## What you have to do
Go through the records below and report each line with "base" in it.

## Excerpted records
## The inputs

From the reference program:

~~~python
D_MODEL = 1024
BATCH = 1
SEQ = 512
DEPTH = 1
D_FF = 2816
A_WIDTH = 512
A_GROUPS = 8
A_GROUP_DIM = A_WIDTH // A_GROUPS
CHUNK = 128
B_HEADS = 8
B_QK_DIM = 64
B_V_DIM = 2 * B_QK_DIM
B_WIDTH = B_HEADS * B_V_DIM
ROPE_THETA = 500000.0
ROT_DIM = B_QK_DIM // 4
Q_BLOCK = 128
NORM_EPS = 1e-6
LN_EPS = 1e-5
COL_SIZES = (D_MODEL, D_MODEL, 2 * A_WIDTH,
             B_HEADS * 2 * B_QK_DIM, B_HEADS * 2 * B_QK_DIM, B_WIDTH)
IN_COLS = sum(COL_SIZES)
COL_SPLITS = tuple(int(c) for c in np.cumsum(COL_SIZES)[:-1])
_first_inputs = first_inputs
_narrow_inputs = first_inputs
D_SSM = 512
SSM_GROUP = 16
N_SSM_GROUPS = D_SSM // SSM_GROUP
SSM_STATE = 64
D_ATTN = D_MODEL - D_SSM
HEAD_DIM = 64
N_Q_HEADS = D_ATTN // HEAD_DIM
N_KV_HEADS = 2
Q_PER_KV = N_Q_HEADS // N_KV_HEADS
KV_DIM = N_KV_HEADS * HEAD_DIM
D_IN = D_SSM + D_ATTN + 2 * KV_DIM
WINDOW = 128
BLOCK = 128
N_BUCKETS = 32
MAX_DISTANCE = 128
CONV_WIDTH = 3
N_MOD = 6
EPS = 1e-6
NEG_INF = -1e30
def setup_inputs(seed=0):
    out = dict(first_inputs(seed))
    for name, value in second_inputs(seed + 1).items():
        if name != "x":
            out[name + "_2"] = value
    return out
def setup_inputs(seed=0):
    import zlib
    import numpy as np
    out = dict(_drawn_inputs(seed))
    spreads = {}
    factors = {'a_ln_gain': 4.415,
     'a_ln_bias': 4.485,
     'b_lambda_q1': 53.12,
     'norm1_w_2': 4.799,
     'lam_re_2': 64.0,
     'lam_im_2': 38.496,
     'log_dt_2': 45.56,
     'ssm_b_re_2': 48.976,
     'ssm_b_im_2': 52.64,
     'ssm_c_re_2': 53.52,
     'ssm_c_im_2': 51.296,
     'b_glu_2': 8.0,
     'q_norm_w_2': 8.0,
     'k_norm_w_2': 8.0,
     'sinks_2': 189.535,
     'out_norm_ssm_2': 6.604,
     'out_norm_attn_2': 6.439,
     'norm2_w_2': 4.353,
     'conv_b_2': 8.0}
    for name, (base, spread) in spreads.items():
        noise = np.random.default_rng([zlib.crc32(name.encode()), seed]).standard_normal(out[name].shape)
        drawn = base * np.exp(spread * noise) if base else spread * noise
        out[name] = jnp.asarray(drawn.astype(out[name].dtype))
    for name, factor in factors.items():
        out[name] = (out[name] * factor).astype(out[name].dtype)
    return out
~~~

## Answer to this problem
    for name, (base, spread) in spreads.items():
        drawn = base * np.exp(spread * noise) if base else spread * noise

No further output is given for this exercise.